## EXERCISE DETAILS
Repeat exactly, and only, the lines below starting at the line that contains "The changed kernel takes" and ending at the line that contains "The forecast's parts", inclusive of both.
TASK DATA: Begin
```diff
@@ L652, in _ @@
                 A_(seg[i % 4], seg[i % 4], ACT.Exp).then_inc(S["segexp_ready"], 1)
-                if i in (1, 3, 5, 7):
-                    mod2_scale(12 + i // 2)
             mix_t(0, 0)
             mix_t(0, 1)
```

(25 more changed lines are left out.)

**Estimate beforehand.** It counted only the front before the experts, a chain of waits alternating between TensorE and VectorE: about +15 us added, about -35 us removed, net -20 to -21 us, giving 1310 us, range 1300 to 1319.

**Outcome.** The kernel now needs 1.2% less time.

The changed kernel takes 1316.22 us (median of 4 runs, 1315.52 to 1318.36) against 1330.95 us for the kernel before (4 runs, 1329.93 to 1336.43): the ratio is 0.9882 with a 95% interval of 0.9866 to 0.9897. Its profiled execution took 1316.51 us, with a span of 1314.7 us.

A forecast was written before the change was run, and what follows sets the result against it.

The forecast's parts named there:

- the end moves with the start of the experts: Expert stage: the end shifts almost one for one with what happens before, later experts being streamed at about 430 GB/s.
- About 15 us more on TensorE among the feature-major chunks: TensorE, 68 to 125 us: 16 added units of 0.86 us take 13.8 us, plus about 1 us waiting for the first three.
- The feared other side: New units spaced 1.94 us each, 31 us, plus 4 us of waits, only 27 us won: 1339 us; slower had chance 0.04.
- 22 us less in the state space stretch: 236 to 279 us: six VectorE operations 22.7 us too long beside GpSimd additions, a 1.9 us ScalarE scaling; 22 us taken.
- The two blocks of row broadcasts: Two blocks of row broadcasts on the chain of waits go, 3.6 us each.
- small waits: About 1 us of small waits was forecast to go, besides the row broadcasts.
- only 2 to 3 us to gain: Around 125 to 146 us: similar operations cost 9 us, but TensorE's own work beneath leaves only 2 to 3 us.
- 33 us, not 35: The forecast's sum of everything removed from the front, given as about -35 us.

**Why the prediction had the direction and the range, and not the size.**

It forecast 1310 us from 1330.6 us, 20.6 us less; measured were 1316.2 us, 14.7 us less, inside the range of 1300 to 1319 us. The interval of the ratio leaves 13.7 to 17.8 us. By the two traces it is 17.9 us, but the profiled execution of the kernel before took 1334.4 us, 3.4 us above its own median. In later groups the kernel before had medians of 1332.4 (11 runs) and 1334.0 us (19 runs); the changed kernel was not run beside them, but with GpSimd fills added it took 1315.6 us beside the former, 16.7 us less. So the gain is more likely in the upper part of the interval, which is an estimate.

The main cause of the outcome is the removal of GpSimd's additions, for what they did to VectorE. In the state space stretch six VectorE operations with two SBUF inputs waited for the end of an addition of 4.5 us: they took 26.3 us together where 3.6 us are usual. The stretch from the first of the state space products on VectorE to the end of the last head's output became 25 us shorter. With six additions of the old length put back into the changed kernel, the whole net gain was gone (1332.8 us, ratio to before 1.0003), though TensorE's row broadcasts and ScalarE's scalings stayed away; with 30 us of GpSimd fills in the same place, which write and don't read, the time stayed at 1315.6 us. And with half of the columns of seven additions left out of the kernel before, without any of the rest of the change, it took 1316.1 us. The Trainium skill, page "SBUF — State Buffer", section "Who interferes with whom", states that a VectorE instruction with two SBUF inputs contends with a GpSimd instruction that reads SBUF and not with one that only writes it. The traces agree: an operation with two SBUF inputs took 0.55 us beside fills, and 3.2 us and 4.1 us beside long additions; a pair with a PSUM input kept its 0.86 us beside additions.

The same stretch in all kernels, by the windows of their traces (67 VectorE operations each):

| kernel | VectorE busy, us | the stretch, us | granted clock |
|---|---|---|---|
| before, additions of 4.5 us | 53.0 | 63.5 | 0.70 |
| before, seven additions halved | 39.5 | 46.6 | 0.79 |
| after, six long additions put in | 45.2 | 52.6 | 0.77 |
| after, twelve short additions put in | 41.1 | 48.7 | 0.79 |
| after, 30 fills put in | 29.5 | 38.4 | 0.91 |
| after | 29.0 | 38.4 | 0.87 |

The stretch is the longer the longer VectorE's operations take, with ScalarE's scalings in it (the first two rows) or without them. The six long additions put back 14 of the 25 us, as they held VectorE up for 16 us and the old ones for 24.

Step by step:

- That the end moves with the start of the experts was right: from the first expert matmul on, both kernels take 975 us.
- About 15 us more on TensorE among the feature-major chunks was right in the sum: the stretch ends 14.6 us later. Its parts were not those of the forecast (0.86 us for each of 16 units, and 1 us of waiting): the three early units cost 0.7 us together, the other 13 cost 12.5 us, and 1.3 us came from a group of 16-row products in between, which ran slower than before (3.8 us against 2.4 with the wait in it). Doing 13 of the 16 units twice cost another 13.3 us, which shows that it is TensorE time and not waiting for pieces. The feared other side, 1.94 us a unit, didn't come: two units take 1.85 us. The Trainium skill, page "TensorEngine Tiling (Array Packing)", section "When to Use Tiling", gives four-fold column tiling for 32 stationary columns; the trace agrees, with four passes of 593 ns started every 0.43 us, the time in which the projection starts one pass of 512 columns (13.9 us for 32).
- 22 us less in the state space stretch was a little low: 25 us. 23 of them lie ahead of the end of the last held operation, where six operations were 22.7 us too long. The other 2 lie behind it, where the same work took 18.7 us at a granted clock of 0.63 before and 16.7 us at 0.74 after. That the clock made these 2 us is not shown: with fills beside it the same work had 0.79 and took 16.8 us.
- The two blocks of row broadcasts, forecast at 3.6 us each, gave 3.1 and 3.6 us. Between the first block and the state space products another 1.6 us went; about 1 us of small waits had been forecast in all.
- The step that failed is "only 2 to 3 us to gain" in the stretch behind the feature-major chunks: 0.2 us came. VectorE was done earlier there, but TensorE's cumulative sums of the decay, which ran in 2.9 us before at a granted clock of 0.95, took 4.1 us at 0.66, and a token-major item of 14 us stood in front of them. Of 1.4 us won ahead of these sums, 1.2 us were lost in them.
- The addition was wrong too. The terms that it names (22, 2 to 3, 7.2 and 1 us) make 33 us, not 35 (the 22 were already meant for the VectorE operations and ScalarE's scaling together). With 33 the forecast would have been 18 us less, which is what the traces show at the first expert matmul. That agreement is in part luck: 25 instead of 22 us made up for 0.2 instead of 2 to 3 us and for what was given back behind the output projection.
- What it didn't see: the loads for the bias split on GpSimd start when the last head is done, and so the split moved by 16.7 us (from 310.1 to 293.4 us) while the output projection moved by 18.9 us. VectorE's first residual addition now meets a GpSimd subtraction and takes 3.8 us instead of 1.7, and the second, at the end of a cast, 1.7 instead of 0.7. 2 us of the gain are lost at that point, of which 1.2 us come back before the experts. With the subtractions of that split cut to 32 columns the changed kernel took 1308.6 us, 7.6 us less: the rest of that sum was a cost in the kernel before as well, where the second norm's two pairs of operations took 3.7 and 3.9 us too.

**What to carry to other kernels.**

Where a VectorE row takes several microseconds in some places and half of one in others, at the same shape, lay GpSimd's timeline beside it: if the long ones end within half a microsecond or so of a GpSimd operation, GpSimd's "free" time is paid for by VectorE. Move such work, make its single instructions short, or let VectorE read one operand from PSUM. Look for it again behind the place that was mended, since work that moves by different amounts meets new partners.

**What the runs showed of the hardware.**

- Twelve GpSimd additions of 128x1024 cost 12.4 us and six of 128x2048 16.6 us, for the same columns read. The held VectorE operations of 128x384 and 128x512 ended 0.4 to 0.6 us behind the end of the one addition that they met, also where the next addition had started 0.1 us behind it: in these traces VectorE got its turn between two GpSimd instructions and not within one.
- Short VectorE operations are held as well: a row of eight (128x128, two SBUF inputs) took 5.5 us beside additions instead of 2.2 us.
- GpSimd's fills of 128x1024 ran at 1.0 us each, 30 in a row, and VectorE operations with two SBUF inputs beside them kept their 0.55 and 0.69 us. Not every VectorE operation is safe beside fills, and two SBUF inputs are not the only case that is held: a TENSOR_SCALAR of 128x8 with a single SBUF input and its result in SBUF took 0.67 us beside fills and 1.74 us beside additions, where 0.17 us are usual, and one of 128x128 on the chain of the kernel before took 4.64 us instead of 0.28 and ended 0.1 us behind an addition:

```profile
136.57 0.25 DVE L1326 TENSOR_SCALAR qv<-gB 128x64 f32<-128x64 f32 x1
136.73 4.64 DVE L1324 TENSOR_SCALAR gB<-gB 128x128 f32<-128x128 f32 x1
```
TASK DATA: End
## WRITTEN SOLUTION
The changed kernel takes 1316.22 us (median of 4 runs, 1315.52 to 1318.36) against 1330.95 us for the kernel before (4 runs, 1329.93 to 1336.43): the ratio is 0.9882 with a 95% interval of 0.9866 to 0.9897. Its profiled execution took 1316.51 us, with a span of 1314.7 us.

A forecast was written before the change was run, and what follows sets the result against it.

The forecast's parts named there:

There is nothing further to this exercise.